*** Opening of Information provided ***
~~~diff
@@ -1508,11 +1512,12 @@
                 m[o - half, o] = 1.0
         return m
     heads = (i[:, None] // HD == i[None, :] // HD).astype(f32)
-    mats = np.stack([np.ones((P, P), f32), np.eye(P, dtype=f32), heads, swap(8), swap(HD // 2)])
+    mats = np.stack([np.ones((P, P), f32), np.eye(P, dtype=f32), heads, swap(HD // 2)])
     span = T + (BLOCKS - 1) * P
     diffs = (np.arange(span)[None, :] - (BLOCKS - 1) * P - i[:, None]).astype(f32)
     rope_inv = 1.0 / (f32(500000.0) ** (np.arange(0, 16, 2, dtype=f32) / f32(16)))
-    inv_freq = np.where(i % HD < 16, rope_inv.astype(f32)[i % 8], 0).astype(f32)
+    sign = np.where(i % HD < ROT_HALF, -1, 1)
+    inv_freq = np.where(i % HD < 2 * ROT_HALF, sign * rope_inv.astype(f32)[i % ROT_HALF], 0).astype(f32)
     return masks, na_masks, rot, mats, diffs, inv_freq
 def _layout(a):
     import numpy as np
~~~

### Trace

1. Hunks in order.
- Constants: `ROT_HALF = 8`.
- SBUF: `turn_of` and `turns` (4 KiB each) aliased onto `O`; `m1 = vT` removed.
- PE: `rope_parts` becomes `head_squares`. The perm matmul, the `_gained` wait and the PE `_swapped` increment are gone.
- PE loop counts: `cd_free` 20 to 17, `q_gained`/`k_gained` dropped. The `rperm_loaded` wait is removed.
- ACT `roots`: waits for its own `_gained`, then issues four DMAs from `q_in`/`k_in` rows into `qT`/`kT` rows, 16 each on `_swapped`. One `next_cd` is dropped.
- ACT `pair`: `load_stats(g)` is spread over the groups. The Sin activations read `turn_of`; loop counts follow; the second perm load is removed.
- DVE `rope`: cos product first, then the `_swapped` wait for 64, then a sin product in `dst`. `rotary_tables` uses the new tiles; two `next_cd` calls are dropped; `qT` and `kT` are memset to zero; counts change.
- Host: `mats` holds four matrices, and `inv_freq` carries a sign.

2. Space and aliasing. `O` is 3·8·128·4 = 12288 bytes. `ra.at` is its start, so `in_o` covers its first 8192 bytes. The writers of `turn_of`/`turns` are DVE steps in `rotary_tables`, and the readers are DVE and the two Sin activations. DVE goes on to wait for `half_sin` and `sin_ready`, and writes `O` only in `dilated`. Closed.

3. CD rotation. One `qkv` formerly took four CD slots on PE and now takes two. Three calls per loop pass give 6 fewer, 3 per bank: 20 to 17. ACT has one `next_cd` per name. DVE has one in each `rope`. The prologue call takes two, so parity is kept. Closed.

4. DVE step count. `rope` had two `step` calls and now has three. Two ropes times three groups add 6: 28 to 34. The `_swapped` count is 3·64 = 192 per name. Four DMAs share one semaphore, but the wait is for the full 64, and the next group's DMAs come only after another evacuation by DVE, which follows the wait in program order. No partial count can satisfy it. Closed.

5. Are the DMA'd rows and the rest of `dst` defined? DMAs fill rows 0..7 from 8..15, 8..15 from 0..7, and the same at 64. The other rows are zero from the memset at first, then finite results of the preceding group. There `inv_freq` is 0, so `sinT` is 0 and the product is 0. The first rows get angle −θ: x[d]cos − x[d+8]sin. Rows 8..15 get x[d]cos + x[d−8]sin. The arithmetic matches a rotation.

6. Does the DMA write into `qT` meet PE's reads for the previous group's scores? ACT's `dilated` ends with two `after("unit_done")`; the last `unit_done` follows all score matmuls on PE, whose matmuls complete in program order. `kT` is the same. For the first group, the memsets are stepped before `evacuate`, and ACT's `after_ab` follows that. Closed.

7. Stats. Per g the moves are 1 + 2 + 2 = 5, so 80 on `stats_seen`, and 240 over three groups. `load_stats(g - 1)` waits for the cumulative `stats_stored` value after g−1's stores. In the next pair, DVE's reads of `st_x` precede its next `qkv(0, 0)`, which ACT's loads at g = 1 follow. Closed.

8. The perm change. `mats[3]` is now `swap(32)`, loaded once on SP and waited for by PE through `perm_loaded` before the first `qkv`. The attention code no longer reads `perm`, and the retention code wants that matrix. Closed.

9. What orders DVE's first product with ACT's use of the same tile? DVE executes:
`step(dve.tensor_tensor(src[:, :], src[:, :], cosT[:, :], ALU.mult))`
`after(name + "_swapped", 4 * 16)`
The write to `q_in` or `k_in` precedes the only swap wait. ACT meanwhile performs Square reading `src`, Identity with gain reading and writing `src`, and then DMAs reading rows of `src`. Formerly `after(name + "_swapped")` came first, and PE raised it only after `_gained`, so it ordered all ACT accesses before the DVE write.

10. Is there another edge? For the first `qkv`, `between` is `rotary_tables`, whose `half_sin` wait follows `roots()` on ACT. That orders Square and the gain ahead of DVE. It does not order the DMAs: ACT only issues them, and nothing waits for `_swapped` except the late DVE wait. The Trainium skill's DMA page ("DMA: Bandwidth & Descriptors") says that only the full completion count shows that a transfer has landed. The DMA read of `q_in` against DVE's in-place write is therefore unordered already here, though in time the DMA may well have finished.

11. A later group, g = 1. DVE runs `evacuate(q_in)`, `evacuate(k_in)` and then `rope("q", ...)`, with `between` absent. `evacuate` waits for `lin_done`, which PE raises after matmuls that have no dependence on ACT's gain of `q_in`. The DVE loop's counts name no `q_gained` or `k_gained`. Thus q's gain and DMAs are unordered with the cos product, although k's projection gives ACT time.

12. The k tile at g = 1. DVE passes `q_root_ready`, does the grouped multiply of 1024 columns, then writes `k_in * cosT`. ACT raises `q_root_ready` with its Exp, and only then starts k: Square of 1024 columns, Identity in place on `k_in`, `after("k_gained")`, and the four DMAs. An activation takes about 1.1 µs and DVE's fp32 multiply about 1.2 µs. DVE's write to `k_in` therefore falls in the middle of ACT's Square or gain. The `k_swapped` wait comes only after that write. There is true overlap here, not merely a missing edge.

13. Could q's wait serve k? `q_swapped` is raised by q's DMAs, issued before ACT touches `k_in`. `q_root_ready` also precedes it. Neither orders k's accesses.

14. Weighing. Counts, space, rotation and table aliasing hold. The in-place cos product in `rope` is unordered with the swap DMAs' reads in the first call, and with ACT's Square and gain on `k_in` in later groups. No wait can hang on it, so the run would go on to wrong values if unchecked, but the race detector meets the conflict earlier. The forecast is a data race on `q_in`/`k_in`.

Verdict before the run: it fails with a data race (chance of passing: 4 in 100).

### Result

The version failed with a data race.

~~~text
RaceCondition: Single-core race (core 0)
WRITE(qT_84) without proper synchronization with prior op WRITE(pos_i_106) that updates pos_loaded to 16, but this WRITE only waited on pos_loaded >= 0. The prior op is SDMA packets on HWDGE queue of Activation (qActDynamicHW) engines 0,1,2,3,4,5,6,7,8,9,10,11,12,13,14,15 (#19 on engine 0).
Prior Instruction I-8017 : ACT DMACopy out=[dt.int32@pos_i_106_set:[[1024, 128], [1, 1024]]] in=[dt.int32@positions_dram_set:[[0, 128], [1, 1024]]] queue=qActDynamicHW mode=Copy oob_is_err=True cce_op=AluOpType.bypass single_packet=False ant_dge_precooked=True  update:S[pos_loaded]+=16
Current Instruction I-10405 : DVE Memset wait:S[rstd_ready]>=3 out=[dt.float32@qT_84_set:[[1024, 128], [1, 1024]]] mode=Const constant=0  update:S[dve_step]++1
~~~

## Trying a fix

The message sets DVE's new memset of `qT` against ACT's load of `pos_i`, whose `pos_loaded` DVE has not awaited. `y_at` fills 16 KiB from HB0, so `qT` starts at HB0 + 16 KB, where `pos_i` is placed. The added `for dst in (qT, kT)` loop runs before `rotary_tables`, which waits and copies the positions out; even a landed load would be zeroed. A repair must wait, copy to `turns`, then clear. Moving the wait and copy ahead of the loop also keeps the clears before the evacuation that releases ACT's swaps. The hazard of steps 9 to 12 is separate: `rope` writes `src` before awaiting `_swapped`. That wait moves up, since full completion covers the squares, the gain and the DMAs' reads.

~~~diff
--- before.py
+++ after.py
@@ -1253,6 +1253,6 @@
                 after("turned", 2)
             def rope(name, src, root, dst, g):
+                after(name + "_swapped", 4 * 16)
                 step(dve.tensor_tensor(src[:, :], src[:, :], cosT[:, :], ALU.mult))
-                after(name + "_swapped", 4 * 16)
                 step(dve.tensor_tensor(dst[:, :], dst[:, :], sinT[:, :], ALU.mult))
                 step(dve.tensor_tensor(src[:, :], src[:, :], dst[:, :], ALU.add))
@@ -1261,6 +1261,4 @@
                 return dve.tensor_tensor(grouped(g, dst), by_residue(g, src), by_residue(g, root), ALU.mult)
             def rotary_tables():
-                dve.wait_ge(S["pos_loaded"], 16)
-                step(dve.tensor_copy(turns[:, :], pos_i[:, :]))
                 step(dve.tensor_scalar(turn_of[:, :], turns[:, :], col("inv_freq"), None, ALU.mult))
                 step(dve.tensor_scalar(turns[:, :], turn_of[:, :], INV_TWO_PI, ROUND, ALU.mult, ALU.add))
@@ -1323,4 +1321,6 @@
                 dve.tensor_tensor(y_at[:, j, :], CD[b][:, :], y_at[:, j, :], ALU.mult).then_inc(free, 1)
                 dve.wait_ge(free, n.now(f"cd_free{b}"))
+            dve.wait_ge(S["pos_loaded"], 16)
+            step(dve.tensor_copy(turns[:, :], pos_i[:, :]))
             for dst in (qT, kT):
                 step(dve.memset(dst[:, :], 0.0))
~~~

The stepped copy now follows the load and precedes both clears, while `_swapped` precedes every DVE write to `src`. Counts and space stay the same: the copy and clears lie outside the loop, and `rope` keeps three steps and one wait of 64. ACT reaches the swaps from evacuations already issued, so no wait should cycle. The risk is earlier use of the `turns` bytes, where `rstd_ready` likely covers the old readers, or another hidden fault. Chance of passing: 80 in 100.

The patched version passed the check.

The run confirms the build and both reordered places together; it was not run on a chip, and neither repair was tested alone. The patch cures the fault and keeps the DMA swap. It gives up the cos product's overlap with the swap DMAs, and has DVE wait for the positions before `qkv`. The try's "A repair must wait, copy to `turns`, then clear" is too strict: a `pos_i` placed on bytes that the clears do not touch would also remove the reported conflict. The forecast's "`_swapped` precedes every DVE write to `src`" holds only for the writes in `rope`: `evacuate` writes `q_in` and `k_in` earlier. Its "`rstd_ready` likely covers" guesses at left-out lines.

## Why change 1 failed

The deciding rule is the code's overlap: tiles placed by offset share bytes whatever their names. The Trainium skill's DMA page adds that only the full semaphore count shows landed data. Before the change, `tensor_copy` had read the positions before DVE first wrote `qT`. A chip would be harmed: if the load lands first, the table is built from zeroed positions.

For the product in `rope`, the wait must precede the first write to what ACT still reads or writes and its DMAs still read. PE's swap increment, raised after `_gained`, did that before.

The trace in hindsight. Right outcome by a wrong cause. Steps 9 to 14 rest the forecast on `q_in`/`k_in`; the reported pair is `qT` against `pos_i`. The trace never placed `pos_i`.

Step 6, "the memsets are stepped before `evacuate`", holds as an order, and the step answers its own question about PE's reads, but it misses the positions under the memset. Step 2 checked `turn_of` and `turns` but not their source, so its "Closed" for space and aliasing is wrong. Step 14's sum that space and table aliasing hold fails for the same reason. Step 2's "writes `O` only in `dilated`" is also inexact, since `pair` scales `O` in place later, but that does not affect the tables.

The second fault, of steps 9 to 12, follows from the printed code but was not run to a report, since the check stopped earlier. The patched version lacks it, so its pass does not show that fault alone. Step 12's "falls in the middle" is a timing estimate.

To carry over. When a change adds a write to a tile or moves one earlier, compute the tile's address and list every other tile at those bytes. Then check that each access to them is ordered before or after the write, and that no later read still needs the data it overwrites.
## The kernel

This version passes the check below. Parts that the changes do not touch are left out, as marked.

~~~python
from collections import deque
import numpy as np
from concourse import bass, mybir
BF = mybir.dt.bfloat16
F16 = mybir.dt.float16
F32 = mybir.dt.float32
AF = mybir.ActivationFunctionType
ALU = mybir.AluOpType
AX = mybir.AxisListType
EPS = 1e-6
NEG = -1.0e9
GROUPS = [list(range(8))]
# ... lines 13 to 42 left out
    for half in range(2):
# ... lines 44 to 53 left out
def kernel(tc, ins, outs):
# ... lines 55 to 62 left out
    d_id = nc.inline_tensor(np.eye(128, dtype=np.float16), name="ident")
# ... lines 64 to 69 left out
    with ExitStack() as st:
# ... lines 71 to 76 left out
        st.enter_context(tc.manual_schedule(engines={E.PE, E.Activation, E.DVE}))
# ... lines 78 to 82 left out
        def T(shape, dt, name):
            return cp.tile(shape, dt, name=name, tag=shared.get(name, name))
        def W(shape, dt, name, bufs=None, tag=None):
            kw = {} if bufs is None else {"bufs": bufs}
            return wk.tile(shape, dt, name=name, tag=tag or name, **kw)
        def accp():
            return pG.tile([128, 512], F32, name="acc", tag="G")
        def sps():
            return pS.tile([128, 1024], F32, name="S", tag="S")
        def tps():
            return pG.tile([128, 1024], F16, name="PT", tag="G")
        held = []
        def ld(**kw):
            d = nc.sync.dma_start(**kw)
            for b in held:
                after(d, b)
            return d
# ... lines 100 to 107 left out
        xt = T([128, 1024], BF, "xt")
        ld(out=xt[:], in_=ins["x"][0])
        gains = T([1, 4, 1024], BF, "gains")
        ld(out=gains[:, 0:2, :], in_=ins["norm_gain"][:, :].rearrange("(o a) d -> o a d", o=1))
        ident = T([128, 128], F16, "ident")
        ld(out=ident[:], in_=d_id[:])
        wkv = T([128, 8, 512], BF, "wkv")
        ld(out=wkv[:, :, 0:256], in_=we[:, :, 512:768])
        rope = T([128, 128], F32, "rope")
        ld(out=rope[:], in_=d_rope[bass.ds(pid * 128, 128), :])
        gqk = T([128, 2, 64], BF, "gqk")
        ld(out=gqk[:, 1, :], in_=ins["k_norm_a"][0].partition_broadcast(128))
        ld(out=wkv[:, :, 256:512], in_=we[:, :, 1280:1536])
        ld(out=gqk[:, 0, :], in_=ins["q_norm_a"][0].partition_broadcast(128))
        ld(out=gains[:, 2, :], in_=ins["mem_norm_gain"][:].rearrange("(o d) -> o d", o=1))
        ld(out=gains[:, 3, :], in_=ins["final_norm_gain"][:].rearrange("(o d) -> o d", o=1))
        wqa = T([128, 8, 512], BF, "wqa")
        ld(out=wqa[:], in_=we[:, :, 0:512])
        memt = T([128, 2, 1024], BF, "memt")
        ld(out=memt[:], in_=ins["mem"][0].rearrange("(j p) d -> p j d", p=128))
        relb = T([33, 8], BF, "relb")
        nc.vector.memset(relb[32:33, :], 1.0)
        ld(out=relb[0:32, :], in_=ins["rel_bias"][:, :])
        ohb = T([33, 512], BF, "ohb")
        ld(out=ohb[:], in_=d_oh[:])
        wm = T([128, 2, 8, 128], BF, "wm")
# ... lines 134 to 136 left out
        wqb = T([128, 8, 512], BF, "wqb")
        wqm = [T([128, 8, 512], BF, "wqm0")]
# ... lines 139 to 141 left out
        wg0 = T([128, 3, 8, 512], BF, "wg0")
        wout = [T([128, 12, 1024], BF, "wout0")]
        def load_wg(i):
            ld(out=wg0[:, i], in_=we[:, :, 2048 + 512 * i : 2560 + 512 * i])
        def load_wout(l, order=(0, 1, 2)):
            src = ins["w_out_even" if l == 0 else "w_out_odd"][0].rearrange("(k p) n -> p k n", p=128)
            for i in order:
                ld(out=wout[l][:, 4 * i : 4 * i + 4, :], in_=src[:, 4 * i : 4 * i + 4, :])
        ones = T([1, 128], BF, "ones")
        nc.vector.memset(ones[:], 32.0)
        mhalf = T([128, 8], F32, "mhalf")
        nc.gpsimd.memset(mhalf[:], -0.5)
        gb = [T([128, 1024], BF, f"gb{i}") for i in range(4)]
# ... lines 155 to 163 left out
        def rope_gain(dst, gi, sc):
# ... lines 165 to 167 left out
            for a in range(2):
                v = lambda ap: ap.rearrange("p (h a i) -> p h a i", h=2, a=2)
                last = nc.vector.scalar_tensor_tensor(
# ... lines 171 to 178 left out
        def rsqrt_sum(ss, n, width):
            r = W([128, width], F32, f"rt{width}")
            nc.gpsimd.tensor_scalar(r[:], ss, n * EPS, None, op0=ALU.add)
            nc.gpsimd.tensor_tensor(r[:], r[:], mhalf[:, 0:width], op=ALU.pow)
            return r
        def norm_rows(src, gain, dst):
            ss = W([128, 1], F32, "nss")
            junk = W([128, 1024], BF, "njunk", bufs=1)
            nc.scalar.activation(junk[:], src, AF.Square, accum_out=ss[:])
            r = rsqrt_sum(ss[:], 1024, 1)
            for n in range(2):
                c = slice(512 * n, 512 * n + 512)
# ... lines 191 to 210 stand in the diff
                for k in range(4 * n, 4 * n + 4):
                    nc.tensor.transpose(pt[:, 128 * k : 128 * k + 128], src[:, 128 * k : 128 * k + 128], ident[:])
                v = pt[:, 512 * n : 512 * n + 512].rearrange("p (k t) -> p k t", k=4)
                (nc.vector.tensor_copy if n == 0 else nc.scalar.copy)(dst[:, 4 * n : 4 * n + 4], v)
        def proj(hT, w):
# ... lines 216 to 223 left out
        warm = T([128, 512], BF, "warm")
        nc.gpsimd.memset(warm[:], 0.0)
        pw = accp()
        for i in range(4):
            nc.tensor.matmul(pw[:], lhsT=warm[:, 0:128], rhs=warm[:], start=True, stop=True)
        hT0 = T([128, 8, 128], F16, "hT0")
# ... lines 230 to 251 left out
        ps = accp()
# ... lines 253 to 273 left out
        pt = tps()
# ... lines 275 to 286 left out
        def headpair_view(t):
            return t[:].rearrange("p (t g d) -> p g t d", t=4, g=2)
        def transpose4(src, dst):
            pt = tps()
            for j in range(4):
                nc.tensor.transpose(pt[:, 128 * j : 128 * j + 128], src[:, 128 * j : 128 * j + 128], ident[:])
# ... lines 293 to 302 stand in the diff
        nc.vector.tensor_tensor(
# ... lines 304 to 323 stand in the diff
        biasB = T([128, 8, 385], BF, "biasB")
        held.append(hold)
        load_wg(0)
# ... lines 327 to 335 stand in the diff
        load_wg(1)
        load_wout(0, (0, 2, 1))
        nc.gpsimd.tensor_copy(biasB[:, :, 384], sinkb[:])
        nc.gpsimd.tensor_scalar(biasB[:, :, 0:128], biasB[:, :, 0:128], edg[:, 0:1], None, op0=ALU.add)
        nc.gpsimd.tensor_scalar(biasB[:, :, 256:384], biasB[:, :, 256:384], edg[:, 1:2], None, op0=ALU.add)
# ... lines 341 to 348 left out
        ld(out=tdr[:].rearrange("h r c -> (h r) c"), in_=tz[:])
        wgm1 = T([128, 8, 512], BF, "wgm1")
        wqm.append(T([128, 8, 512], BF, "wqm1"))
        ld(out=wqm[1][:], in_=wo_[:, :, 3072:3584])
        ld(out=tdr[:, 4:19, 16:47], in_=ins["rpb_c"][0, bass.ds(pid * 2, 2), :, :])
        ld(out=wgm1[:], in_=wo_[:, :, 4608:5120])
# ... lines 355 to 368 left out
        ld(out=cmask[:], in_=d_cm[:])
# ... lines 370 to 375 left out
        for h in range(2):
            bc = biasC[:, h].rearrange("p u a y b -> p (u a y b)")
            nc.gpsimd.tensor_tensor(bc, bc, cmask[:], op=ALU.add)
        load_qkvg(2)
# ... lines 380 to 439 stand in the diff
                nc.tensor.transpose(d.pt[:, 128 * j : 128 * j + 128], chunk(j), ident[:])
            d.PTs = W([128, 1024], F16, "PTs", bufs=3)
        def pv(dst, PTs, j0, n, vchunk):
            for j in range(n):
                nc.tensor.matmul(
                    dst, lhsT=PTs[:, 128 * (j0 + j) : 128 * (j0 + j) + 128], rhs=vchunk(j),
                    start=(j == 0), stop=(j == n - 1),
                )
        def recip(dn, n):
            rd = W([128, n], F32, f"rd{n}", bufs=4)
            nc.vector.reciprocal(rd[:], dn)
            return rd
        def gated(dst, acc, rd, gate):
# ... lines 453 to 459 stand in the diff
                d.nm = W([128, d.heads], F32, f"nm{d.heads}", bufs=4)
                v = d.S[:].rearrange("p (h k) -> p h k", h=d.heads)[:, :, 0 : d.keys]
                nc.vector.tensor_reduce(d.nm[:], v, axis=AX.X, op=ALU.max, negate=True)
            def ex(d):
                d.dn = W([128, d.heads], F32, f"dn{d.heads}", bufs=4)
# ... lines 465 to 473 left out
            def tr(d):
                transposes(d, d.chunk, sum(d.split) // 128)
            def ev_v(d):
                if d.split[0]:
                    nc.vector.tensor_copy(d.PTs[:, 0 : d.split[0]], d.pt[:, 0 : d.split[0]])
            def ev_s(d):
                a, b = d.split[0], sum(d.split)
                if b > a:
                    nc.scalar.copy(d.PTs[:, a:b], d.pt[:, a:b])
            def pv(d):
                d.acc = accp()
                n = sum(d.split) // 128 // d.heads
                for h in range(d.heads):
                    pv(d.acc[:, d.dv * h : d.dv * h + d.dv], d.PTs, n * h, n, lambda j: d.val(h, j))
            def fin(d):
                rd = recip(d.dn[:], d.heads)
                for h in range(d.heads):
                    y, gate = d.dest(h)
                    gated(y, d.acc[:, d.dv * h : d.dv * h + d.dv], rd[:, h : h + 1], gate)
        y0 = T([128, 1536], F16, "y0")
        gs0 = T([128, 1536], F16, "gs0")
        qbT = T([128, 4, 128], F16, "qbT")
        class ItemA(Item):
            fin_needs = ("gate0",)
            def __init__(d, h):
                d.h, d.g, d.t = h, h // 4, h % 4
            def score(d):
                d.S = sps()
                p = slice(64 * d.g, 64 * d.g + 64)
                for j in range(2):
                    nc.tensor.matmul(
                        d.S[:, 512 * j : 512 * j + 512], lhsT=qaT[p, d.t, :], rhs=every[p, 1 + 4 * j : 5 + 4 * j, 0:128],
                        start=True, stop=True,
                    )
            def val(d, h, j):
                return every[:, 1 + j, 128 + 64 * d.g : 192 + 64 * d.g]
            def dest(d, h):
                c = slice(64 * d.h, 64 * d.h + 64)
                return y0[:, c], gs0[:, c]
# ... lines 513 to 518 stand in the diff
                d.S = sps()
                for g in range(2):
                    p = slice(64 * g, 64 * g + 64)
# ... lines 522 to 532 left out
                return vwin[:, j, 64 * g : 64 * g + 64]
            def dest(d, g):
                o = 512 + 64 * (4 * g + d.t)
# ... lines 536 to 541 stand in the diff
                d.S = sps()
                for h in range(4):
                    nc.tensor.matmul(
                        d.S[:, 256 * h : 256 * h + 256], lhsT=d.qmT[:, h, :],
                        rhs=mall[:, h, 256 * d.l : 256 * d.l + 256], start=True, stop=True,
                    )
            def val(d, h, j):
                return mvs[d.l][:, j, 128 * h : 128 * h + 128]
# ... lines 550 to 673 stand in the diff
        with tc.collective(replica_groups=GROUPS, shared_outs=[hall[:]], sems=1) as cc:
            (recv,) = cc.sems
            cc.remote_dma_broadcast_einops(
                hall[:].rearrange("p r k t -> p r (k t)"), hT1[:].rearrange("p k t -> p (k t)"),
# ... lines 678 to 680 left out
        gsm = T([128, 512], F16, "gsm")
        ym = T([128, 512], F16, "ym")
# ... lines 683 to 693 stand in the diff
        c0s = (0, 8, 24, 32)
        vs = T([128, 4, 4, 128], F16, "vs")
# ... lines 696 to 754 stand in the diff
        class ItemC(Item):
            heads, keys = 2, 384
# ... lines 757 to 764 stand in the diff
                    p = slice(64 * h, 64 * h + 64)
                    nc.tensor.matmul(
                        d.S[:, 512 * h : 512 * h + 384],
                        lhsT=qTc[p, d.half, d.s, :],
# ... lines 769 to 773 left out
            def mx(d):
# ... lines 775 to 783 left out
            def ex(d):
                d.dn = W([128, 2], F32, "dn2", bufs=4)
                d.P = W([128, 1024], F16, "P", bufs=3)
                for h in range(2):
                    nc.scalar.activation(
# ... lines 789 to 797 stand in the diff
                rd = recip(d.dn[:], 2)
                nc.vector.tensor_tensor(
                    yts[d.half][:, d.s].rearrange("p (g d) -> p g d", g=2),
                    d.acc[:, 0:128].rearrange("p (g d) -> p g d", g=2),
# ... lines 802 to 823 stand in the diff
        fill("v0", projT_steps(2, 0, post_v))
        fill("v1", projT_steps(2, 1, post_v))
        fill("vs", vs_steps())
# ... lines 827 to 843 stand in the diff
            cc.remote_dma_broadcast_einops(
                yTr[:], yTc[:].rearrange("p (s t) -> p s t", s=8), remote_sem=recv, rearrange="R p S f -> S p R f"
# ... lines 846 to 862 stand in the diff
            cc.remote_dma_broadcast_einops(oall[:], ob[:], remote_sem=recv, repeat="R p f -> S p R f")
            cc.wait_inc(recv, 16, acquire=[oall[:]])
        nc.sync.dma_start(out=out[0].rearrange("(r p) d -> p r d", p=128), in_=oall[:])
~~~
*** Close of Information provided ***
> What needs to be done
Sift the data above for lines with "calls", then copy each one.

> Solution for this task
- DVE `rope`: cos product first, then the `_swapped` wait for 64, then a sin product in `dst`. `rotary_tables` uses the new tiles; two `next_cd` calls are dropped; `qT` and `kT` are memset to zero; counts change.
3. CD rotation. One `qkv` formerly took four CD slots on PE and now takes two. Three calls per loop pass give 6 fewer, 3 per bank: 20 to 17. ACT has one `next_cd` per name. DVE has one in each `rope`. The prologue call takes two, so parity is kept. Closed.
4. DVE step count. `rope` had two `step` calls and now has three. Two ropes times three groups add 6: 28 to 34. The `_swapped` count is 3·64 = 192 per name. Four DMAs share one semaphore, but the wait is for the full 64, and the next group's DMAs come only after another evacuation by DVE, which follows the wait in program order. No partial count can satisfy it. Closed.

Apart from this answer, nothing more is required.